→ Requirement
Scan the material below for "lines", then return each line that contains it.

——————

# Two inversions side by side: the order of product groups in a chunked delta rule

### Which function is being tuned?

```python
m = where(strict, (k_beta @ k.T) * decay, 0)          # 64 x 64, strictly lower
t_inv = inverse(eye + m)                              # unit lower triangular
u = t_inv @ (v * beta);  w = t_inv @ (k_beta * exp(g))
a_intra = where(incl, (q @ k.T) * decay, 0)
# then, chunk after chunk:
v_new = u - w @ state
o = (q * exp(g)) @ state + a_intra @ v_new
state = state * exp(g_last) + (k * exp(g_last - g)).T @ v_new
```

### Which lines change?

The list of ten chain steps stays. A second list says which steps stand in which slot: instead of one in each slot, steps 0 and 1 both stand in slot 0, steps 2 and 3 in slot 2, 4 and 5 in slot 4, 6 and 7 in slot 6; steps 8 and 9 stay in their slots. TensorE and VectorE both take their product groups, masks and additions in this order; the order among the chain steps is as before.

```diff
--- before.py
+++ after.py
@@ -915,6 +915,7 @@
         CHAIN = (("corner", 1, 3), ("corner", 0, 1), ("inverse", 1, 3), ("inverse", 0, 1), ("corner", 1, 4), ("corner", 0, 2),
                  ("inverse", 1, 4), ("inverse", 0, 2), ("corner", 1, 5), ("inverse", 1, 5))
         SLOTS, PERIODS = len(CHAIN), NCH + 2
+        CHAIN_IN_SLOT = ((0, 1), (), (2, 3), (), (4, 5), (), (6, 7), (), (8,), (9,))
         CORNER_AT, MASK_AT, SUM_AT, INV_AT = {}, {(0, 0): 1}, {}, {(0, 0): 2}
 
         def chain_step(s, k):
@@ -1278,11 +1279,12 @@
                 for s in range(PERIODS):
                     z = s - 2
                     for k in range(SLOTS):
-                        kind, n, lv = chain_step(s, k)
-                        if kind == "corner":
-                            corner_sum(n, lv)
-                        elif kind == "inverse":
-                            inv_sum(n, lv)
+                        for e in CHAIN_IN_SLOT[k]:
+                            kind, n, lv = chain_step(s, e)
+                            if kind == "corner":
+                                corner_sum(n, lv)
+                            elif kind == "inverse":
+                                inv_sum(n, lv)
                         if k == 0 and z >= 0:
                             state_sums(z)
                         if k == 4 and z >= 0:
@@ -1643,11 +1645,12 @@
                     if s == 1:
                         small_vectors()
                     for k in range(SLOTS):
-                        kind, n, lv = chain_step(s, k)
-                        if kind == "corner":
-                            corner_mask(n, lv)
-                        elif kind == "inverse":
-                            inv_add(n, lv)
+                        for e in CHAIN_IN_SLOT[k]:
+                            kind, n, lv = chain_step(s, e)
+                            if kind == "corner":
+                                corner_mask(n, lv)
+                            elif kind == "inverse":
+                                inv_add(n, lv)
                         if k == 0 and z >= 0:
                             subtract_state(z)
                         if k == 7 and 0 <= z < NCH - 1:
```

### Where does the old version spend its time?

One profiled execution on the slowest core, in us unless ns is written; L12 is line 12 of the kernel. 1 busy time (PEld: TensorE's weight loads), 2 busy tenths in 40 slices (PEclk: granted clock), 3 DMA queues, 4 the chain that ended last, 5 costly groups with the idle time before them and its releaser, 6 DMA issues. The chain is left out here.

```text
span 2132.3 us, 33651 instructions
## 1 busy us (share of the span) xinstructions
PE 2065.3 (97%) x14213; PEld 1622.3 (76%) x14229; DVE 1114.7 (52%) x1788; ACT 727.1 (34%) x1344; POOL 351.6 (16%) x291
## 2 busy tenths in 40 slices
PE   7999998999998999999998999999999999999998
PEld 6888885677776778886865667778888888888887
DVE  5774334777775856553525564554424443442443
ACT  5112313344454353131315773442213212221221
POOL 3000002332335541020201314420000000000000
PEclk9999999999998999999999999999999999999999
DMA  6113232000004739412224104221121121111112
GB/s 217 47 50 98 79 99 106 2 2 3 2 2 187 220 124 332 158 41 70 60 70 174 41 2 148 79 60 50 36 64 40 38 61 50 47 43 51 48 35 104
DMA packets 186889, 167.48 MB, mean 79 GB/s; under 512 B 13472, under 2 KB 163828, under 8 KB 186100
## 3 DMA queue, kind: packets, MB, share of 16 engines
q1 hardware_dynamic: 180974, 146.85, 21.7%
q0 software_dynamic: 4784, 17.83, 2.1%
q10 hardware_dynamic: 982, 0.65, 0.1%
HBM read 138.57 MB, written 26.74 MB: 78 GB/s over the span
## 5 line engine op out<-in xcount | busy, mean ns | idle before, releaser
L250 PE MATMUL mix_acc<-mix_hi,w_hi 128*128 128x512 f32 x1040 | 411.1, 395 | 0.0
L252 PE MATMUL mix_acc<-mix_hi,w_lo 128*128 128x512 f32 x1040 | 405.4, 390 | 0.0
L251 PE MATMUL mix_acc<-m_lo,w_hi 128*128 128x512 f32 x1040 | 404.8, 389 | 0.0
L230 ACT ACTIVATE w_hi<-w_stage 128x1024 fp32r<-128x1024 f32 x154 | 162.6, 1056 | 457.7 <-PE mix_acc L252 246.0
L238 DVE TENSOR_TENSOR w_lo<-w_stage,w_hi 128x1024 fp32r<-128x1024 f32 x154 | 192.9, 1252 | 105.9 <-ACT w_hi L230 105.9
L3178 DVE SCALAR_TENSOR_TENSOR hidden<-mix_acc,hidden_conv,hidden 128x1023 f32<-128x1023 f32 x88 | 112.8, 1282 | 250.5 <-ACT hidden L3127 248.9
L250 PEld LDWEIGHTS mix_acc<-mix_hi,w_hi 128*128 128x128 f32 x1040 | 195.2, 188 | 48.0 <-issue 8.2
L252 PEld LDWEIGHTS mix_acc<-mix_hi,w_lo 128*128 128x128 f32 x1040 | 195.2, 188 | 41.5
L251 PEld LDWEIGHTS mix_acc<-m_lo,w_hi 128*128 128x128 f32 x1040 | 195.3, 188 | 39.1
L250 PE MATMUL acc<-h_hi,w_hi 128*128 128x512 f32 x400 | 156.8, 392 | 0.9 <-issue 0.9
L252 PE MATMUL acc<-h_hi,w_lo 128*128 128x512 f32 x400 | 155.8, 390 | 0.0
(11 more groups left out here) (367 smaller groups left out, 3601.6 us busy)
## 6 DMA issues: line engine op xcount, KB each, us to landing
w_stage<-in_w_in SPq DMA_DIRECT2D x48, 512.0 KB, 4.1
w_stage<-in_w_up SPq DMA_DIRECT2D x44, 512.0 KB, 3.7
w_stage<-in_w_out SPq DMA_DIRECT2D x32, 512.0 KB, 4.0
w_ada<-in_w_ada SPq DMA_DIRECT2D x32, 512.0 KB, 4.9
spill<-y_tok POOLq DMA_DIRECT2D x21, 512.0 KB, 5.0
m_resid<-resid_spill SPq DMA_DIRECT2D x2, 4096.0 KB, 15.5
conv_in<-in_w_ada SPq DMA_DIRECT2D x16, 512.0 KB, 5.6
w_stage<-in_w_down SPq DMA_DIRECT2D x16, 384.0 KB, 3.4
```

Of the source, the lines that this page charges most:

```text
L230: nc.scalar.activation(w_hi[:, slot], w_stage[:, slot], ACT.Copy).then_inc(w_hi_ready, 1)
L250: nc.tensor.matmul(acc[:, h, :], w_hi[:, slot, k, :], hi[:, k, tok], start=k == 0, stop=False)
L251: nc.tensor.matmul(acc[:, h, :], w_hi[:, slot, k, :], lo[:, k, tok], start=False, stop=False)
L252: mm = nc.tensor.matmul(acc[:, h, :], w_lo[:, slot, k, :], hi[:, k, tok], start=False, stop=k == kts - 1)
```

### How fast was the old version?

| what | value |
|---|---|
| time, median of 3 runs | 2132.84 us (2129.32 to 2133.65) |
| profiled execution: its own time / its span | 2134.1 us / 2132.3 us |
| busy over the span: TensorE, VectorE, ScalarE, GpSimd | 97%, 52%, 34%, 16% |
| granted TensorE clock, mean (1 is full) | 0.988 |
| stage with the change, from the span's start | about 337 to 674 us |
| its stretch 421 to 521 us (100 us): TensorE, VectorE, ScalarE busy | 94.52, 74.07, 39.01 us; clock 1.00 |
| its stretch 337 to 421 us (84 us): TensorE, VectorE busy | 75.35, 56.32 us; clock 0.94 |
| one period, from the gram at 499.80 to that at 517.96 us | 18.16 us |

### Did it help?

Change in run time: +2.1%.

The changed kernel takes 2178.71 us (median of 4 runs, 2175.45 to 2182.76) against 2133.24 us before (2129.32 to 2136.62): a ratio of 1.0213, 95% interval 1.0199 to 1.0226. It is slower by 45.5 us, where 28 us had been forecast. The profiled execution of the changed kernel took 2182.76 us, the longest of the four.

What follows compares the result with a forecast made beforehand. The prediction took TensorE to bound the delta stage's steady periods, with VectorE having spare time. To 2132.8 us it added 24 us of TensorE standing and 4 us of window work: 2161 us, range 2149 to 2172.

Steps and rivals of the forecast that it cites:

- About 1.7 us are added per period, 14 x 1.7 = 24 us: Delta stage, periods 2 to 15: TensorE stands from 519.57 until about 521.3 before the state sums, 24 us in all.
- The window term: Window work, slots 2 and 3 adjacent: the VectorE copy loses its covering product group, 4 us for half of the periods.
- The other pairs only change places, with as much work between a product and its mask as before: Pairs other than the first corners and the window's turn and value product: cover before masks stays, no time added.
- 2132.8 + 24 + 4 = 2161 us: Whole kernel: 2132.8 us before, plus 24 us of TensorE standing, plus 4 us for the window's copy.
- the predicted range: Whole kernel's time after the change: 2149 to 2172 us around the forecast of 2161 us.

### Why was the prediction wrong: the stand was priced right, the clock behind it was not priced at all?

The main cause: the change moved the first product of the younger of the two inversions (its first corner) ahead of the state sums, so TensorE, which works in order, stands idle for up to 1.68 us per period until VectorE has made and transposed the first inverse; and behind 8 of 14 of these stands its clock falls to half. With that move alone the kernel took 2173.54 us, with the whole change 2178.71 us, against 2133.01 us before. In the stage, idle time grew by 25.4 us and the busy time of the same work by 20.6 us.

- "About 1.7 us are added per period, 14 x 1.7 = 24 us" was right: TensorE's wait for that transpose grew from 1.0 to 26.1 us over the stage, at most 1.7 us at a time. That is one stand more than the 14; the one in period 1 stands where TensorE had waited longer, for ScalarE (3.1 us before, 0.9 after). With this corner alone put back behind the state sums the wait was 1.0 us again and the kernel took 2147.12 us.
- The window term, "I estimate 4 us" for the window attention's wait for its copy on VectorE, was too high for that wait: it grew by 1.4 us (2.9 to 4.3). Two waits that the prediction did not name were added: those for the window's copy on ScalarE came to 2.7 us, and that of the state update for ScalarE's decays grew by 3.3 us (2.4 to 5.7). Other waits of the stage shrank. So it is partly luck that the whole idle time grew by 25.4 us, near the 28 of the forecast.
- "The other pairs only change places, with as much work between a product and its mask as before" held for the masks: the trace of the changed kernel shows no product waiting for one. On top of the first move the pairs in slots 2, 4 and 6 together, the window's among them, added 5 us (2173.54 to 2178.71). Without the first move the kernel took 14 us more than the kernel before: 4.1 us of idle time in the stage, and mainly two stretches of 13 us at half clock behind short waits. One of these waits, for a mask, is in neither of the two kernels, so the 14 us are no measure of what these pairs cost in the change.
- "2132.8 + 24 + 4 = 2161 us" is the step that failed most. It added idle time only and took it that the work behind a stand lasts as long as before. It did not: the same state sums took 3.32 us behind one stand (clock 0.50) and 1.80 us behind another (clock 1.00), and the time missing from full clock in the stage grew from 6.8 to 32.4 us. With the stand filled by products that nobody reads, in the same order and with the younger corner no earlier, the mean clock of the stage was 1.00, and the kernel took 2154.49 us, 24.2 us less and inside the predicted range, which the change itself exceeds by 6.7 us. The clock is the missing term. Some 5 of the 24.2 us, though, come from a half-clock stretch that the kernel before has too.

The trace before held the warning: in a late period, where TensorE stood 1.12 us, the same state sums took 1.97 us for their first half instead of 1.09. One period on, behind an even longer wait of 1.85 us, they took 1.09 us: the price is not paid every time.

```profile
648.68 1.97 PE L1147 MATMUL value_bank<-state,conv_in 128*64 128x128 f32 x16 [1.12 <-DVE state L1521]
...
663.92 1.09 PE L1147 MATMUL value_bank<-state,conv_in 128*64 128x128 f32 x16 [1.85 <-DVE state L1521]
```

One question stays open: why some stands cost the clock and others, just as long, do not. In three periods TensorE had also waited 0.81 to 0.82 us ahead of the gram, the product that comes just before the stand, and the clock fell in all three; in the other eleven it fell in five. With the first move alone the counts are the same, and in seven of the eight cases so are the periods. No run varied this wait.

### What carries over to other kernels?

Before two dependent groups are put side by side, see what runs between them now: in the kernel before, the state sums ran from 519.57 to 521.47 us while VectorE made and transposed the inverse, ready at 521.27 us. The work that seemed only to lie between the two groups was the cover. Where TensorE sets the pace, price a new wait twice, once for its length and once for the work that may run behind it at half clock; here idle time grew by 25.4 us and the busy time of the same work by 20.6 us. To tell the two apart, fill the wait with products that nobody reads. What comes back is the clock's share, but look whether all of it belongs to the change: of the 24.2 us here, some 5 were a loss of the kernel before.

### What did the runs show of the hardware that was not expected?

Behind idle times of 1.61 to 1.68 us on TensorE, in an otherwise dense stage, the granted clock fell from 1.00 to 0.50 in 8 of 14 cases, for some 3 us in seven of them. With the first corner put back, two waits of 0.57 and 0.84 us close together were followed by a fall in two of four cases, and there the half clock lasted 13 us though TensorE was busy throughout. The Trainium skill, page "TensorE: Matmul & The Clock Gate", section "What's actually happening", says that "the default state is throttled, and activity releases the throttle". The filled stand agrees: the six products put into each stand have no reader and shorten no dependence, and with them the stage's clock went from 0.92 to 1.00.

——————

→ Exercise response
### Which lines change?
Of the source, the lines that this page charges most:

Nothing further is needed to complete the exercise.